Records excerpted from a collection
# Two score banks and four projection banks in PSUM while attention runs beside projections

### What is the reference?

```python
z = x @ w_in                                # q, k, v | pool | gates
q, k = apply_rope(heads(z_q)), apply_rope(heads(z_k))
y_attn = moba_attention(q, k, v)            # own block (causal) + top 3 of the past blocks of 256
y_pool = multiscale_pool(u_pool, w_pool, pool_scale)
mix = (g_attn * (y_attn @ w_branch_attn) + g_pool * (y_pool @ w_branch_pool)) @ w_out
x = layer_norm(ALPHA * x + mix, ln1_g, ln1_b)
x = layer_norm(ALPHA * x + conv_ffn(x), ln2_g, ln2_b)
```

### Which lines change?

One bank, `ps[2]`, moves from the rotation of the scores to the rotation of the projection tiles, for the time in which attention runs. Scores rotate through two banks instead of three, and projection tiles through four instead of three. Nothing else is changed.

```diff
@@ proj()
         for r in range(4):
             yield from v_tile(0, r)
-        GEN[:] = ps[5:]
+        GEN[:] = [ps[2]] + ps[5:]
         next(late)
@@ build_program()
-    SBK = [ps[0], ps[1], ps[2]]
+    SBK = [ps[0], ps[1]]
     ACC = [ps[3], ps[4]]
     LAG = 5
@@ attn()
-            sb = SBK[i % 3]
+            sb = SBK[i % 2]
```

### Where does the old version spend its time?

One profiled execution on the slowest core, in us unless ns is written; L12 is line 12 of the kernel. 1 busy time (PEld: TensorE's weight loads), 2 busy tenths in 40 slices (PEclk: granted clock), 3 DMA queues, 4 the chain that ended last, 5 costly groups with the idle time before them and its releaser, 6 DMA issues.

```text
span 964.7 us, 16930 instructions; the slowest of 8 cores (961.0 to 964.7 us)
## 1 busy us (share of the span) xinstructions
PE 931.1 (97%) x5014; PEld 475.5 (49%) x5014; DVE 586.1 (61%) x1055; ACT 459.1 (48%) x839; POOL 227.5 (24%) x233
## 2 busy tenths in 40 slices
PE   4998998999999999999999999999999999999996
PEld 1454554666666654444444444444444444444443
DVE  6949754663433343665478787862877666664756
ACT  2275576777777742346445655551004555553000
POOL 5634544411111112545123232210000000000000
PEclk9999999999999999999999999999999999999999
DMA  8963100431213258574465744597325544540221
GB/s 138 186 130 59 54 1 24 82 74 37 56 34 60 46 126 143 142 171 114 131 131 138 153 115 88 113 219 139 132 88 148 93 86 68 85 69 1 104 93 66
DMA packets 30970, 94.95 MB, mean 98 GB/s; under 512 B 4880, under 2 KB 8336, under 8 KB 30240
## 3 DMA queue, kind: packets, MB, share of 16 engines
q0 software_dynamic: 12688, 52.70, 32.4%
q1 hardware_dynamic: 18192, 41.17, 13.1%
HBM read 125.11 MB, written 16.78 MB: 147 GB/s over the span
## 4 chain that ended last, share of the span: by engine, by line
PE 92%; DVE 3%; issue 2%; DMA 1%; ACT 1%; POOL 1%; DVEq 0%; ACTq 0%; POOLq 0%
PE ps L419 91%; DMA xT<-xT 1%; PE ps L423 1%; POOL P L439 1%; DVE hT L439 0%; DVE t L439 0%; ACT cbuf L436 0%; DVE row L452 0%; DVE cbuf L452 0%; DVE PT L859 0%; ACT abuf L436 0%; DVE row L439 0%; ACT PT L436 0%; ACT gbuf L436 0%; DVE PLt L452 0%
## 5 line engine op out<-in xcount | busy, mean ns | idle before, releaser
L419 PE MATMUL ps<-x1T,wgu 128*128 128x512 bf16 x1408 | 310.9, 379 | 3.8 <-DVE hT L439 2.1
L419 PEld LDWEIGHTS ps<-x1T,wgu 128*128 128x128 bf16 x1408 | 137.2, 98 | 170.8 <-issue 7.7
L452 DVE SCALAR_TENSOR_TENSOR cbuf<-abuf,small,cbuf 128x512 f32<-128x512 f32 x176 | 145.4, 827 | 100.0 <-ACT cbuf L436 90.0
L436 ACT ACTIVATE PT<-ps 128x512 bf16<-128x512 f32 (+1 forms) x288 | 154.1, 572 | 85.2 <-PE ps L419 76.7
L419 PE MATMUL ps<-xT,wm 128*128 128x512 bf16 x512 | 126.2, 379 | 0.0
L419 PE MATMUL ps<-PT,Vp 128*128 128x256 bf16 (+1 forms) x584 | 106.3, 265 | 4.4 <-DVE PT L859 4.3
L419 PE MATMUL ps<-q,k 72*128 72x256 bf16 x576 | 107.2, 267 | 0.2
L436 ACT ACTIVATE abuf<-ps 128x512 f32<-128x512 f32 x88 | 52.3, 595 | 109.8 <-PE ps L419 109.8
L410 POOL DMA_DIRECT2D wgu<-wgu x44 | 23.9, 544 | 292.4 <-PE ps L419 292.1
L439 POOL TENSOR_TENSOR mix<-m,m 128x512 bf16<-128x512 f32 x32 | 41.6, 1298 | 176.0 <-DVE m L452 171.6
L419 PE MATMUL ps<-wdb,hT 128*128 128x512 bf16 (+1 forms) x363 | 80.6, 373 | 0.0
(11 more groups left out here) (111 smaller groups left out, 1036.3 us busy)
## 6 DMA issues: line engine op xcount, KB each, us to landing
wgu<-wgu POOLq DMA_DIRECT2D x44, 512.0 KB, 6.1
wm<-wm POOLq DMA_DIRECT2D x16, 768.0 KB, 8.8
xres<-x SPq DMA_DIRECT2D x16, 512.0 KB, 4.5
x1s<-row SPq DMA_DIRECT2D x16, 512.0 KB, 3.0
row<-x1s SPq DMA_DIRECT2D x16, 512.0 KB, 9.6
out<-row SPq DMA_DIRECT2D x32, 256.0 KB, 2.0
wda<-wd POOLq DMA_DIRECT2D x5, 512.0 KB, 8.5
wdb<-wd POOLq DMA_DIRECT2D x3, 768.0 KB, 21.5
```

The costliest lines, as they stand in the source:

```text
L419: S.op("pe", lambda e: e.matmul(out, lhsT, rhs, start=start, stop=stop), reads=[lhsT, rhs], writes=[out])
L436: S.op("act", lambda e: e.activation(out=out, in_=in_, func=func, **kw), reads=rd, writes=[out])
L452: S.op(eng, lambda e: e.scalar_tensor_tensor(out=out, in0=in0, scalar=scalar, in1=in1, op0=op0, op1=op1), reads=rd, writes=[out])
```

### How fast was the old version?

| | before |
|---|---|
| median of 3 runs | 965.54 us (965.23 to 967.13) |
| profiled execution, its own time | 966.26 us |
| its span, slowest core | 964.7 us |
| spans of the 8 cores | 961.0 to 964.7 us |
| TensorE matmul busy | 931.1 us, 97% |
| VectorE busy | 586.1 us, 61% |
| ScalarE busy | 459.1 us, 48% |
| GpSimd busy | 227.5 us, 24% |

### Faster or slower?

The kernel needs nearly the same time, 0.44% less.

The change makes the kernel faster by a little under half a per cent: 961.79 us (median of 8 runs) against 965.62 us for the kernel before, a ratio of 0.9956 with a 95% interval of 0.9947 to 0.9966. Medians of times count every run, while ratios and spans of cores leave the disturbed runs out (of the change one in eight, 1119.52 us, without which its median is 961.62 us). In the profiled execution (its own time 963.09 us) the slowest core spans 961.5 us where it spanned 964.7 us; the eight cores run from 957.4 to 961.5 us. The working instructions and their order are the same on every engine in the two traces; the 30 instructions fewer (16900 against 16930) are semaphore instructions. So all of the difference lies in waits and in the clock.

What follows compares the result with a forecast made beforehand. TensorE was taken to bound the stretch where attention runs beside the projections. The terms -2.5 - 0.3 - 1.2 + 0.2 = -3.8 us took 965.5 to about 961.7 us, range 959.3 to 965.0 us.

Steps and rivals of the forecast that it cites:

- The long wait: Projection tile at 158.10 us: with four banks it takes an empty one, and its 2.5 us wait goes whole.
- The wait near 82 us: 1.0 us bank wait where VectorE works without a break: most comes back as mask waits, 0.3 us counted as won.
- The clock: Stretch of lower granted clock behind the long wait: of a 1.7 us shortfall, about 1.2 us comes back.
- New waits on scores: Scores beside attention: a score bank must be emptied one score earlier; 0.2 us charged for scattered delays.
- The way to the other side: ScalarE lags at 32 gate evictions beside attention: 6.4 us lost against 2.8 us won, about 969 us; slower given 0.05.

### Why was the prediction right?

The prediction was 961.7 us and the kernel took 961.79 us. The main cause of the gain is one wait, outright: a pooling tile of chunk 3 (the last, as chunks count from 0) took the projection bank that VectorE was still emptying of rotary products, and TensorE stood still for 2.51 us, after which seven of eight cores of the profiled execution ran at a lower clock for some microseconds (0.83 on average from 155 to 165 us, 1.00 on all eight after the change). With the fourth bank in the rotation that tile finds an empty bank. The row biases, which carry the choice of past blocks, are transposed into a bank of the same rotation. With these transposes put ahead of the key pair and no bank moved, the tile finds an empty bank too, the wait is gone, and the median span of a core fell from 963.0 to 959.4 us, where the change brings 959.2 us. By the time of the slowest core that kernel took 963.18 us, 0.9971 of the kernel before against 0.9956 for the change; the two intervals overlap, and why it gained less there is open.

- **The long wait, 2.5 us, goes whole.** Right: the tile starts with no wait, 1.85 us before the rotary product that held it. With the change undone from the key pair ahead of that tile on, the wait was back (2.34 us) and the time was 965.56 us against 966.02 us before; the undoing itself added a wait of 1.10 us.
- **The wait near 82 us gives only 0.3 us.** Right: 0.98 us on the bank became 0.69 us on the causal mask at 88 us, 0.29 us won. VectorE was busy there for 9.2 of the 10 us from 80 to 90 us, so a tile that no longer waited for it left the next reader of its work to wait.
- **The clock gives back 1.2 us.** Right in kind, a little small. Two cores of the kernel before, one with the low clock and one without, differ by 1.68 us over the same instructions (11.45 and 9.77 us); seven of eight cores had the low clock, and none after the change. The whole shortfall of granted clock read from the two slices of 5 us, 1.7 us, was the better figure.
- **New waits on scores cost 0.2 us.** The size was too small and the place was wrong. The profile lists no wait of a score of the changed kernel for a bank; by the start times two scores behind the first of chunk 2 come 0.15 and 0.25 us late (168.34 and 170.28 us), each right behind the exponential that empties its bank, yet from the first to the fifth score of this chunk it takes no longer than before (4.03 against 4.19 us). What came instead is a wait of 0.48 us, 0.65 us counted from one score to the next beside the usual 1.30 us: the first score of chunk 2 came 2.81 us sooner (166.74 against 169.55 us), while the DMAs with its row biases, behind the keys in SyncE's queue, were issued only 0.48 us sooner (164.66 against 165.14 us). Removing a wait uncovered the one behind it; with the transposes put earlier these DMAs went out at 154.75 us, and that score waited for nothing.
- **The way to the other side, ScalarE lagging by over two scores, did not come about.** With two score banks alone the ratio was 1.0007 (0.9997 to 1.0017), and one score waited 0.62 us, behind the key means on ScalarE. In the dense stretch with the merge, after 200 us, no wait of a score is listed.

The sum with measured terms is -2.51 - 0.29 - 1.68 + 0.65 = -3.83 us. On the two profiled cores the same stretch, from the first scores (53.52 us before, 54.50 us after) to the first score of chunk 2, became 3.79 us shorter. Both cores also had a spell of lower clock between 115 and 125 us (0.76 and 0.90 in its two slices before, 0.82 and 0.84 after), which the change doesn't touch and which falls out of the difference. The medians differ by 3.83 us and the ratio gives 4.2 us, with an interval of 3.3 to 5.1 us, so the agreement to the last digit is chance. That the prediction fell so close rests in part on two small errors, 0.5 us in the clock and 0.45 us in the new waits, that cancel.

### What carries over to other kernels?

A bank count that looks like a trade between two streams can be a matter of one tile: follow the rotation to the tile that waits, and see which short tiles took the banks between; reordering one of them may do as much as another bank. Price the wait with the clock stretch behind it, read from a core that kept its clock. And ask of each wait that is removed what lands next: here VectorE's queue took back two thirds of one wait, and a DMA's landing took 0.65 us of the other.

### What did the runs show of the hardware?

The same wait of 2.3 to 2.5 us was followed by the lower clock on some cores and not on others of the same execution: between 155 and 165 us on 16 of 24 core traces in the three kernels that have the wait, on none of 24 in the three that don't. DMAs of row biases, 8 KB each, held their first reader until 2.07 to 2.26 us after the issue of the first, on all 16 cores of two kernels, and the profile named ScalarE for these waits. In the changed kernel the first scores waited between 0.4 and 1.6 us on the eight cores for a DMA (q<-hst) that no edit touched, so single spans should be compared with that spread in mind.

ACTIVITY -> Check each line above for the word "forms", and copy the lines where it appears.

EXERCISE RESPONSE ->
L436 ACT ACTIVATE PT<-ps 128x512 bf16<-128x512 f32 (+1 forms) x288 | 154.1, 572 | 85.2 <-PE ps L419 76.7
L419 PE MATMUL ps<-PT,Vp 128*128 128x256 bf16 (+1 forms) x584 | 106.3, 265 | 4.4 <-DVE PT L859 4.3
L419 PE MATMUL ps<-wdb,hT 128*128 128x512 bf16 (+1 forms) x363 | 80.6, 373 | 0.0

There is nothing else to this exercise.